**Instructions for the task**
A complete, exact copy of the records is needed here.

=====

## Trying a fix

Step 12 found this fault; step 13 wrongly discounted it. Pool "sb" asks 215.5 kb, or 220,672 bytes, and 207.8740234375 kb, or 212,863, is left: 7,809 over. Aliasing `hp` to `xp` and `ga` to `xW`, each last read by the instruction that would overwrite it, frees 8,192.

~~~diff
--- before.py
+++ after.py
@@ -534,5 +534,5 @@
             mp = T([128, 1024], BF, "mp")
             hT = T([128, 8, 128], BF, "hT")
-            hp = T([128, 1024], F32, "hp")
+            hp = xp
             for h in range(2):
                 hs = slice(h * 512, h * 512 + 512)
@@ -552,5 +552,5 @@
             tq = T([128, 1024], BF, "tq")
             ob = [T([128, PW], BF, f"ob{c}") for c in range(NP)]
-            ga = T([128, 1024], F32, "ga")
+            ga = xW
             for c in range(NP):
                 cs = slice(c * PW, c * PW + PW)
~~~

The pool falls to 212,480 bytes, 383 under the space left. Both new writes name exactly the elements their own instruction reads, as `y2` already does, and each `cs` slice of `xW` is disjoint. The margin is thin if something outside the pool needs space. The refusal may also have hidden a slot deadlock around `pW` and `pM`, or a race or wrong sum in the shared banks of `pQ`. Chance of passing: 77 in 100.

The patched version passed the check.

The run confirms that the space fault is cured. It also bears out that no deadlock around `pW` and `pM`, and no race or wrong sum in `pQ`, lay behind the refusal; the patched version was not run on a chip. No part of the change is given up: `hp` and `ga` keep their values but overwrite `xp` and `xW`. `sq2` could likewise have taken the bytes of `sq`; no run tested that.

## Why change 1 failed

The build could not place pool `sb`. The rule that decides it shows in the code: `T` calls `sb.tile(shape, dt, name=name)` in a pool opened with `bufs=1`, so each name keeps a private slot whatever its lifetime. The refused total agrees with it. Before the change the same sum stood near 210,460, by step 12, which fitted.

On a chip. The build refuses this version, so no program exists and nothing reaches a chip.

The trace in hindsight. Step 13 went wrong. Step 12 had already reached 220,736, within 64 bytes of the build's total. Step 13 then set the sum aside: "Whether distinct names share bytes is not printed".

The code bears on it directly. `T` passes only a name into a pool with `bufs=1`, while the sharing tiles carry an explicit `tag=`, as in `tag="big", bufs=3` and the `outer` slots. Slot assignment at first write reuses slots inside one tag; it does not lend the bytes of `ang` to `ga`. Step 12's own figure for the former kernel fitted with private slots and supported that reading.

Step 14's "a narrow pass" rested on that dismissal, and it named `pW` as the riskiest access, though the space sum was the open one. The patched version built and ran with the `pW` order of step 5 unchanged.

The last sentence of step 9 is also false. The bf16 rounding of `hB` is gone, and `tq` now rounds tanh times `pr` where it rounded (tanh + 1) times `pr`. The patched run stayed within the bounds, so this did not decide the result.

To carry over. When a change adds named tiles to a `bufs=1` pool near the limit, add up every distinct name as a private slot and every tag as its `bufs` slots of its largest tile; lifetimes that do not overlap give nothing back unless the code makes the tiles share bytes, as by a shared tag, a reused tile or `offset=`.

=====

**Completed exercise**
## Trying a fix

Step 12 found this fault; step 13 wrongly discounted it. Pool "sb" asks 215.5 kb, or 220,672 bytes, and 207.8740234375 kb, or 212,863, is left: 7,809 over. Aliasing `hp` to `xp` and `ga` to `xW`, each last read by the instruction that would overwrite it, frees 8,192.

~~~diff
--- before.py
+++ after.py
@@ -534,5 +534,5 @@
             mp = T([128, 1024], BF, "mp")
             hT = T([128, 8, 128], BF, "hT")
-            hp = T([128, 1024], F32, "hp")
+            hp = xp
             for h in range(2):
                 hs = slice(h * 512, h * 512 + 512)
@@ -552,5 +552,5 @@
             tq = T([128, 1024], BF, "tq")
             ob = [T([128, PW], BF, f"ob{c}") for c in range(NP)]
-            ga = T([128, 1024], F32, "ga")
+            ga = xW
             for c in range(NP):
                 cs = slice(c * PW, c * PW + PW)
~~~

The pool falls to 212,480 bytes, 383 under the space left. Both new writes name exactly the elements their own instruction reads, as `y2` already does, and each `cs` slice of `xW` is disjoint. The margin is thin if something outside the pool needs space. The refusal may also have hidden a slot deadlock around `pW` and `pM`, or a race or wrong sum in the shared banks of `pQ`. Chance of passing: 77 in 100.

The patched version passed the check.

The run confirms that the space fault is cured. It also bears out that no deadlock around `pW` and `pM`, and no race or wrong sum in `pQ`, lay behind the refusal; the patched version was not run on a chip. No part of the change is given up: `hp` and `ga` keep their values but overwrite `xp` and `xW`. `sq2` could likewise have taken the bytes of `sq`; no run tested that.

## Why change 1 failed

The build could not place pool `sb`. The rule that decides it shows in the code: `T` calls `sb.tile(shape, dt, name=name)` in a pool opened with `bufs=1`, so each name keeps a private slot whatever its lifetime. The refused total agrees with it. Before the change the same sum stood near 210,460, by step 12, which fitted.

On a chip. The build refuses this version, so no program exists and nothing reaches a chip.

The trace in hindsight. Step 13 went wrong. Step 12 had already reached 220,736, within 64 bytes of the build's total. Step 13 then set the sum aside: "Whether distinct names share bytes is not printed".

The code bears on it directly. `T` passes only a name into a pool with `bufs=1`, while the sharing tiles carry an explicit `tag=`, as in `tag="big", bufs=3` and the `outer` slots. Slot assignment at first write reuses slots inside one tag; it does not lend the bytes of `ang` to `ga`. Step 12's own figure for the former kernel fitted with private slots and supported that reading.

Step 14's "a narrow pass" rested on that dismissal, and it named `pW` as the riskiest access, though the space sum was the open one. The patched version built and ran with the `pW` order of step 5 unchanged.

The last sentence of step 9 is also false. The bf16 rounding of `hB` is gone, and `tq` now rounds tanh times `pr` where it rounded (tanh + 1) times `pr`. The patched run stayed within the bounds, so this did not decide the result.

To carry over. When a change adds named tiles to a `bufs=1` pool near the limit, add up every distinct name as a private slot and every tag as its `bufs` slots of its largest tile; lifetimes that do not overlap give nothing back unless the code makes the tiles share bytes, as by a shared tag, a reused tile or `offset=`.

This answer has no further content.